**What you need to do:** In the listing below, find each line with the string "asarray" and return it.

**Working data:**
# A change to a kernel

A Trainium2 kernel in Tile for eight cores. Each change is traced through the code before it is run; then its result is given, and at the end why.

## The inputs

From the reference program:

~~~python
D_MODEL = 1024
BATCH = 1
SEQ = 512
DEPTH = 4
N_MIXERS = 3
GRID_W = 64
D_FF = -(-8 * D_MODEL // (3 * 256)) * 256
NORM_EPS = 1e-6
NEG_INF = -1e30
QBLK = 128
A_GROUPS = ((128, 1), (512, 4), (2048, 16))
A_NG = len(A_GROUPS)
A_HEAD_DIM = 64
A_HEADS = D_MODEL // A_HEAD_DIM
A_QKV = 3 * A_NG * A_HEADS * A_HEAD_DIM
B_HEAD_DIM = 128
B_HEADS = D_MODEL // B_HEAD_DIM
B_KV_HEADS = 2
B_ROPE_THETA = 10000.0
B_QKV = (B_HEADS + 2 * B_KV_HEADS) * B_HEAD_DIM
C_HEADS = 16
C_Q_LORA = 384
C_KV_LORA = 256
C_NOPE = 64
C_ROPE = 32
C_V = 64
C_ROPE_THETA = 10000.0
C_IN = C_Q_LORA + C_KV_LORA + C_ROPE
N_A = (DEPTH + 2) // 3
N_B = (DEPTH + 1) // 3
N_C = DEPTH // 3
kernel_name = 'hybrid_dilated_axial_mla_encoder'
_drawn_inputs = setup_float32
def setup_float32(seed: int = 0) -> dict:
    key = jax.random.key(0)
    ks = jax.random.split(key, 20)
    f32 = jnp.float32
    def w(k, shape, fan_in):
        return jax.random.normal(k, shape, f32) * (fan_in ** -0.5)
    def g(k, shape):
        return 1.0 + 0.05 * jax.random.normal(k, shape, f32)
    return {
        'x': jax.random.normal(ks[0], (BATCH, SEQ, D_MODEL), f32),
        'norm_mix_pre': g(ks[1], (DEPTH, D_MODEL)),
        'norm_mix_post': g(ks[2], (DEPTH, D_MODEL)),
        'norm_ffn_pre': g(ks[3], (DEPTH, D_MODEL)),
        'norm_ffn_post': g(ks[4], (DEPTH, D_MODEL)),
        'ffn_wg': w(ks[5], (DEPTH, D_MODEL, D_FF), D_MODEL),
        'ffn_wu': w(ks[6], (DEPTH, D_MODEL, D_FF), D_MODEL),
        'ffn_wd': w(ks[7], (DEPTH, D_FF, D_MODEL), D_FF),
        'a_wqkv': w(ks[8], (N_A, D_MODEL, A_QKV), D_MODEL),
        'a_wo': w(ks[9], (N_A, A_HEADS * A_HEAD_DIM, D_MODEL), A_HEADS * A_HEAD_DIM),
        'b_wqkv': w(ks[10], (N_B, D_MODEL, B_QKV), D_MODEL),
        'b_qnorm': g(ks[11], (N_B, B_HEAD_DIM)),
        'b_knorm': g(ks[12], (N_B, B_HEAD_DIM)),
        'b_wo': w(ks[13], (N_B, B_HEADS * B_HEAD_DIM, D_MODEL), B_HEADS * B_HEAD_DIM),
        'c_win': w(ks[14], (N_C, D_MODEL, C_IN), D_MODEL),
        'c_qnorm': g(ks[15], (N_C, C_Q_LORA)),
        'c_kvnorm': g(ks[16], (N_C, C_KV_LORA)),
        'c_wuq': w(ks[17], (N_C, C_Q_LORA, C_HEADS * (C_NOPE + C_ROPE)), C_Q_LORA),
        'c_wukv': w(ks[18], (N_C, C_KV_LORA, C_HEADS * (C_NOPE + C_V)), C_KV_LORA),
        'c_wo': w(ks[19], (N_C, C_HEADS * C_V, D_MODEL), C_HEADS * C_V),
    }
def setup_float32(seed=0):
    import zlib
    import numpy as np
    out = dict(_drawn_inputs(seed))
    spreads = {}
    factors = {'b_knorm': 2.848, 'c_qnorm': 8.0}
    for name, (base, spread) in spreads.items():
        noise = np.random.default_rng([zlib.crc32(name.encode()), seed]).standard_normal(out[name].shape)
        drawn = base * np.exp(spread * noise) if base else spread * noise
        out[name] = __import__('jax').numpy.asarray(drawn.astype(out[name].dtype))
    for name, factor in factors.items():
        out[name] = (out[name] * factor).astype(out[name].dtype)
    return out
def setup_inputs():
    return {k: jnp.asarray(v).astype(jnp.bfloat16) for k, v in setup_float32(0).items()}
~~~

**Problem solution:**
        out[name] = __import__('jax').numpy.asarray(drawn.astype(out[name].dtype))
    return {k: jnp.asarray(v).astype(jnp.bfloat16) for k, v in setup_float32(0).items()}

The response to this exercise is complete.